Exercise instructions:
Set every record down again, exactly and completely.

[Dataset excerpts]
◇ ◇ ◇

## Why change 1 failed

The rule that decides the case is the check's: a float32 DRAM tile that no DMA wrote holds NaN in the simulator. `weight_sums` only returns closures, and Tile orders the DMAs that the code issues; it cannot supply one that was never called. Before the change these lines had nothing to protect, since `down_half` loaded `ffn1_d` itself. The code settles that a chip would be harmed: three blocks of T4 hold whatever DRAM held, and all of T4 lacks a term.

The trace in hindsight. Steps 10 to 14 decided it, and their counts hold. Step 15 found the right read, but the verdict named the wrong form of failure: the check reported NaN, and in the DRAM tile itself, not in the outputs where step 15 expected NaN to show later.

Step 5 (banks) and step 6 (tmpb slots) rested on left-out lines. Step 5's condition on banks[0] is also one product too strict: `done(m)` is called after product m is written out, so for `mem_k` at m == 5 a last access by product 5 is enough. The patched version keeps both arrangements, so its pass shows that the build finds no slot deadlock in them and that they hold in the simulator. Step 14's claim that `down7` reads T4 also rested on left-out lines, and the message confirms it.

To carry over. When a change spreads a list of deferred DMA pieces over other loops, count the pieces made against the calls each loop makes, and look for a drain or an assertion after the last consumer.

◇ ◇ ◇

Solved problem:
## Why change 1 failed

The rule that decides the case is the check's: a float32 DRAM tile that no DMA wrote holds NaN in the simulator. `weight_sums` only returns closures, and Tile orders the DMAs that the code issues; it cannot supply one that was never called. Before the change these lines had nothing to protect, since `down_half` loaded `ffn1_d` itself. The code settles that a chip would be harmed: three blocks of T4 hold whatever DRAM held, and all of T4 lacks a term.

The trace in hindsight. Steps 10 to 14 decided it, and their counts hold. Step 15 found the right read, but the verdict named the wrong form of failure: the check reported NaN, and in the DRAM tile itself, not in the outputs where step 15 expected NaN to show later.

Step 5 (banks) and step 6 (tmpb slots) rested on left-out lines. Step 5's condition on banks[0] is also one product too strict: `done(m)` is called after product m is written out, so for `mem_k` at m == 5 a last access by product 5 is enough. The patched version keeps both arrangements, so its pass shows that the build finds no slot deadlock in them and that they hold in the simulator. Step 14's claim that `down7` reads T4 also rested on left-out lines, and the message confirms it.

To carry over. When a change spreads a list of deferred DMA pieces over other loops, count the pieces made against the calls each loop makes, and look for a drain or an assertion after the last consumer.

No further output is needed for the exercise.